┏━━

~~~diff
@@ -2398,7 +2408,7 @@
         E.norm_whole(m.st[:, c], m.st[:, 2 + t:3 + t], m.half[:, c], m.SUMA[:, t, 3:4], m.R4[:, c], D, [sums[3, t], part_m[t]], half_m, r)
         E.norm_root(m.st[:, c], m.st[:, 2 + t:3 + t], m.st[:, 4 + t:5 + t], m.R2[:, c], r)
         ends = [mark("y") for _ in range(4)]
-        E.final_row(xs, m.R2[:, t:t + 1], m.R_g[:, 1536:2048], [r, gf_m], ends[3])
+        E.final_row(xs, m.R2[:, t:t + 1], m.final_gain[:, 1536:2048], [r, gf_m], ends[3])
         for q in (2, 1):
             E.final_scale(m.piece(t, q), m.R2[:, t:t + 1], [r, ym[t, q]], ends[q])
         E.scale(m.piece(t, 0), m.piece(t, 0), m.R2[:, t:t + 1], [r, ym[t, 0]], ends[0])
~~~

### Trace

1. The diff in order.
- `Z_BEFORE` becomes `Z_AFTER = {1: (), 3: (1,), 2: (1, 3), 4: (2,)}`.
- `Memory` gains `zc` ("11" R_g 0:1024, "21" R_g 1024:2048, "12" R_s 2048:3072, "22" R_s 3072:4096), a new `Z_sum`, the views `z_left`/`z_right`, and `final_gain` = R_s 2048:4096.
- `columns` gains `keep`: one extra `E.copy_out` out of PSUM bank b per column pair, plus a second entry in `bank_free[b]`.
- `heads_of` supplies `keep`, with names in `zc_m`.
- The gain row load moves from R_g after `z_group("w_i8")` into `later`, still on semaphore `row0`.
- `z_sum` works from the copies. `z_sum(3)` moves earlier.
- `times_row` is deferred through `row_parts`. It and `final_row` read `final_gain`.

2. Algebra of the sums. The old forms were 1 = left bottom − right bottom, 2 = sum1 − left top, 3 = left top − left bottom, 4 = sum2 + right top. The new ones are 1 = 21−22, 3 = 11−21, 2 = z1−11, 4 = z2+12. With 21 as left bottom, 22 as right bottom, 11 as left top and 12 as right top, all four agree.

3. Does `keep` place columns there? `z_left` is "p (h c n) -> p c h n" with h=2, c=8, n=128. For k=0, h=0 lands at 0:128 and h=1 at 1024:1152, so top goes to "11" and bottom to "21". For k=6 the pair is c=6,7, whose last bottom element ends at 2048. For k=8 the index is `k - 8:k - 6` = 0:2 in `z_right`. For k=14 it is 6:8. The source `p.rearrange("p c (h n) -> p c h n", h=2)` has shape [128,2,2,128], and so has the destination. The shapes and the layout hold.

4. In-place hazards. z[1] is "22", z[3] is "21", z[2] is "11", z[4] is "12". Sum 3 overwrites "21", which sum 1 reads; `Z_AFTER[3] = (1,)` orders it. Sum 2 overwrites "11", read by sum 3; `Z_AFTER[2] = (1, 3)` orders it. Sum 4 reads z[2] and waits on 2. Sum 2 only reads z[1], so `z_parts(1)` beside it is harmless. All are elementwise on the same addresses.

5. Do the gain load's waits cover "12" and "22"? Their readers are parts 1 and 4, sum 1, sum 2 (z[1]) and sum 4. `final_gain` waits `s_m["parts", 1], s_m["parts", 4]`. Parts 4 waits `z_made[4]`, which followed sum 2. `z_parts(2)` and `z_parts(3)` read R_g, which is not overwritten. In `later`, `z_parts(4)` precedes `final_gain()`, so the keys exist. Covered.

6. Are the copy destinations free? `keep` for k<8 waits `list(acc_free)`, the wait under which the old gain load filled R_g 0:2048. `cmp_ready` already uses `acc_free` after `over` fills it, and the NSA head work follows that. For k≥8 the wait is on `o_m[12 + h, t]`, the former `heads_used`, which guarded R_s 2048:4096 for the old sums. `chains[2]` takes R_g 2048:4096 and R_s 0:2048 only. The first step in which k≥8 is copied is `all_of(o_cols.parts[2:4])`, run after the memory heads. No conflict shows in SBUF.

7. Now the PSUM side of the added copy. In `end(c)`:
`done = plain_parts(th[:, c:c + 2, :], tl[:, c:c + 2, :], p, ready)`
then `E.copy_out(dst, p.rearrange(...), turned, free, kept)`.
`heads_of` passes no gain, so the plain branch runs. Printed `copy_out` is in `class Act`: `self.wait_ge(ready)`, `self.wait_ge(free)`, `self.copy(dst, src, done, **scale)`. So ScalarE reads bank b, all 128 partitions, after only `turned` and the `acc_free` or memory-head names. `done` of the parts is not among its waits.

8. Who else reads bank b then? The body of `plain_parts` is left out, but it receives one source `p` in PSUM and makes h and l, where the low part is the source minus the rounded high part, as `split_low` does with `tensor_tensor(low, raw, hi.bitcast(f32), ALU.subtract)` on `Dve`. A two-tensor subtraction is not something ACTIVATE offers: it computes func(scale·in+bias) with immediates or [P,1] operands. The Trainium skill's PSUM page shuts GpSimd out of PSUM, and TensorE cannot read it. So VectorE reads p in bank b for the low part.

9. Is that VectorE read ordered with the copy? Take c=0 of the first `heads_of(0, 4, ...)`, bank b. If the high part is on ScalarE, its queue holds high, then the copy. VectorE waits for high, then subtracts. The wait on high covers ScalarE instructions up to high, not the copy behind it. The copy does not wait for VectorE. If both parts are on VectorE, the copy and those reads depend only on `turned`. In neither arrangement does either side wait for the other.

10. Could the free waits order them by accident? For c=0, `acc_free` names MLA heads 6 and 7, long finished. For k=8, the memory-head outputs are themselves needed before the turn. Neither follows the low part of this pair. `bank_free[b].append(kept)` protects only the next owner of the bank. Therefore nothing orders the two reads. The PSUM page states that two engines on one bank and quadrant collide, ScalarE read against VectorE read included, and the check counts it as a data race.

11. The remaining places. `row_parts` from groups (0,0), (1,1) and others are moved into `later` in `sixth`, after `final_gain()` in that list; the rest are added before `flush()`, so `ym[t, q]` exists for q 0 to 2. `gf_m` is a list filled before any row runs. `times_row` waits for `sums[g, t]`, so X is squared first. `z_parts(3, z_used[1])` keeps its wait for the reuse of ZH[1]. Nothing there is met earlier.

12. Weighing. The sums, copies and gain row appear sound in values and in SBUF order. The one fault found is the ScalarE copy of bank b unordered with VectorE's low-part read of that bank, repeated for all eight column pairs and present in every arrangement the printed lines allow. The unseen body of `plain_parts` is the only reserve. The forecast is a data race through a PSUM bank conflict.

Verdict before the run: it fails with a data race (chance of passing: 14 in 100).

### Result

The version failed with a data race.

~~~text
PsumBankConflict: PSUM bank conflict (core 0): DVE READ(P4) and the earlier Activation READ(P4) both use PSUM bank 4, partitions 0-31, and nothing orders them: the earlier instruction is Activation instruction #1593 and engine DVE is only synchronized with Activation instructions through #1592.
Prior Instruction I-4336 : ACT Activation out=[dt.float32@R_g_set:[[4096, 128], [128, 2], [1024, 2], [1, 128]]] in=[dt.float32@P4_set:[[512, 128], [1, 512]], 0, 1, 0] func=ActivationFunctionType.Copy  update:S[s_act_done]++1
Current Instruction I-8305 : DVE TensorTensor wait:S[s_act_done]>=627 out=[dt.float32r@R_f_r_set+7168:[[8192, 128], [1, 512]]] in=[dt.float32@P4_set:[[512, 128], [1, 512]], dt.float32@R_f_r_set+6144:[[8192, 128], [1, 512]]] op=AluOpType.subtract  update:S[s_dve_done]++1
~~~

┗━━

◆ **Work required**
Please return every line of the listing exactly.

◆ **Output of the exercise**
~~~diff
@@ -2398,7 +2408,7 @@
         E.norm_whole(m.st[:, c], m.st[:, 2 + t:3 + t], m.half[:, c], m.SUMA[:, t, 3:4], m.R4[:, c], D, [sums[3, t], part_m[t]], half_m, r)
         E.norm_root(m.st[:, c], m.st[:, 2 + t:3 + t], m.st[:, 4 + t:5 + t], m.R2[:, c], r)
         ends = [mark("y") for _ in range(4)]
-        E.final_row(xs, m.R2[:, t:t + 1], m.R_g[:, 1536:2048], [r, gf_m], ends[3])
+        E.final_row(xs, m.R2[:, t:t + 1], m.final_gain[:, 1536:2048], [r, gf_m], ends[3])
         for q in (2, 1):
             E.final_scale(m.piece(t, q), m.R2[:, t:t + 1], [r, ym[t, q]], ends[q])
         E.scale(m.piece(t, 0), m.piece(t, 0), m.R2[:, t:t + 1], [r, ym[t, 0]], ends[0])
~~~

### Trace

1. The diff in order.
- `Z_BEFORE` becomes `Z_AFTER = {1: (), 3: (1,), 2: (1, 3), 4: (2,)}`.
- `Memory` gains `zc` ("11" R_g 0:1024, "21" R_g 1024:2048, "12" R_s 2048:3072, "22" R_s 3072:4096), a new `Z_sum`, the views `z_left`/`z_right`, and `final_gain` = R_s 2048:4096.
- `columns` gains `keep`: one extra `E.copy_out` out of PSUM bank b per column pair, plus a second entry in `bank_free[b]`.
- `heads_of` supplies `keep`, with names in `zc_m`.
- The gain row load moves from R_g after `z_group("w_i8")` into `later`, still on semaphore `row0`.
- `z_sum` works from the copies. `z_sum(3)` moves earlier.
- `times_row` is deferred through `row_parts`. It and `final_row` read `final_gain`.

2. Algebra of the sums. The old forms were 1 = left bottom − right bottom, 2 = sum1 − left top, 3 = left top − left bottom, 4 = sum2 + right top. The new ones are 1 = 21−22, 3 = 11−21, 2 = z1−11, 4 = z2+12. With 21 as left bottom, 22 as right bottom, 11 as left top and 12 as right top, all four agree.

3. Does `keep` place columns there? `z_left` is "p (h c n) -> p c h n" with h=2, c=8, n=128. For k=0, h=0 lands at 0:128 and h=1 at 1024:1152, so top goes to "11" and bottom to "21". For k=6 the pair is c=6,7, whose last bottom element ends at 2048. For k=8 the index is `k - 8:k - 6` = 0:2 in `z_right`. For k=14 it is 6:8. The source `p.rearrange("p c (h n) -> p c h n", h=2)` has shape [128,2,2,128], and so has the destination. The shapes and the layout hold.

4. In-place hazards. z[1] is "22", z[3] is "21", z[2] is "11", z[4] is "12". Sum 3 overwrites "21", which sum 1 reads; `Z_AFTER[3] = (1,)` orders it. Sum 2 overwrites "11", read by sum 3; `Z_AFTER[2] = (1, 3)` orders it. Sum 4 reads z[2] and waits on 2. Sum 2 only reads z[1], so `z_parts(1)` beside it is harmless. All are elementwise on the same addresses.

5. Do the gain load's waits cover "12" and "22"? Their readers are parts 1 and 4, sum 1, sum 2 (z[1]) and sum 4. `final_gain` waits `s_m["parts", 1], s_m["parts", 4]`. Parts 4 waits `z_made[4]`, which followed sum 2. `z_parts(2)` and `z_parts(3)` read R_g, which is not overwritten. In `later`, `z_parts(4)` precedes `final_gain()`, so the keys exist. Covered.

6. Are the copy destinations free? `keep` for k<8 waits `list(acc_free)`, the wait under which the old gain load filled R_g 0:2048. `cmp_ready` already uses `acc_free` after `over` fills it, and the NSA head work follows that. For k≥8 the wait is on `o_m[12 + h, t]`, the former `heads_used`, which guarded R_s 2048:4096 for the old sums. `chains[2]` takes R_g 2048:4096 and R_s 0:2048 only. The first step in which k≥8 is copied is `all_of(o_cols.parts[2:4])`, run after the memory heads. No conflict shows in SBUF.

7. Now the PSUM side of the added copy. In `end(c)`:
`done = plain_parts(th[:, c:c + 2, :], tl[:, c:c + 2, :], p, ready)`
then `E.copy_out(dst, p.rearrange(...), turned, free, kept)`.
`heads_of` passes no gain, so the plain branch runs. Printed `copy_out` is in `class Act`: `self.wait_ge(ready)`, `self.wait_ge(free)`, `self.copy(dst, src, done, **scale)`. So ScalarE reads bank b, all 128 partitions, after only `turned` and the `acc_free` or memory-head names. `done` of the parts is not among its waits.

8. Who else reads bank b then? The body of `plain_parts` is left out, but it receives one source `p` in PSUM and makes h and l, where the low part is the source minus the rounded high part, as `split_low` does with `tensor_tensor(low, raw, hi.bitcast(f32), ALU.subtract)` on `Dve`. A two-tensor subtraction is not something ACTIVATE offers: it computes func(scale·in+bias) with immediates or [P,1] operands. The Trainium skill's PSUM page shuts GpSimd out of PSUM, and TensorE cannot read it. So VectorE reads p in bank b for the low part.

9. Is that VectorE read ordered with the copy? Take c=0 of the first `heads_of(0, 4, ...)`, bank b. If the high part is on ScalarE, its queue holds high, then the copy. VectorE waits for high, then subtracts. The wait on high covers ScalarE instructions up to high, not the copy behind it. The copy does not wait for VectorE. If both parts are on VectorE, the copy and those reads depend only on `turned`. In neither arrangement does either side wait for the other.

10. Could the free waits order them by accident? For c=0, `acc_free` names MLA heads 6 and 7, long finished. For k=8, the memory-head outputs are themselves needed before the turn. Neither follows the low part of this pair. `bank_free[b].append(kept)` protects only the next owner of the bank. Therefore nothing orders the two reads. The PSUM page states that two engines on one bank and quadrant collide, ScalarE read against VectorE read included, and the check counts it as a data race.

11. The remaining places. `row_parts` from groups (0,0), (1,1) and others are moved into `later` in `sixth`, after `final_gain()` in that list; the rest are added before `flush()`, so `ym[t, q]` exists for q 0 to 2. `gf_m` is a list filled before any row runs. `times_row` waits for `sums[g, t]`, so X is squared first. `z_parts(3, z_used[1])` keeps its wait for the reuse of ZH[1]. Nothing there is met earlier.

12. Weighing. The sums, copies and gain row appear sound in values and in SBUF order. The one fault found is the ScalarE copy of bank b unordered with VectorE's low-part read of that bank, repeated for all eight column pairs and present in every arrangement the printed lines allow. The unseen body of `plain_parts` is the only reserve. The forecast is a data race through a PSUM bank conflict.

Verdict before the run: it fails with a data race (chance of passing: 14 in 100).

### Result

The version failed with a data race.

~~~text
PsumBankConflict: PSUM bank conflict (core 0): DVE READ(P4) and the earlier Activation READ(P4) both use PSUM bank 4, partitions 0-31, and nothing orders them: the earlier instruction is Activation instruction #1593 and engine DVE is only synchronized with Activation instructions through #1592.
Prior Instruction I-4336 : ACT Activation out=[dt.float32@R_g_set:[[4096, 128], [128, 2], [1024, 2], [1, 128]]] in=[dt.float32@P4_set:[[512, 128], [1, 512]], 0, 1, 0] func=ActivationFunctionType.Copy  update:S[s_act_done]++1
Current Instruction I-8305 : DVE TensorTensor wait:S[s_act_done]>=627 out=[dt.float32r@R_f_r_set+7168:[[8192, 128], [1, 512]]] in=[dt.float32@P4_set:[[512, 128], [1, 512]], dt.float32@R_f_r_set+6144:[[8192, 128], [1, 512]]] op=AluOpType.subtract  update:S[s_dve_done]++1
~~~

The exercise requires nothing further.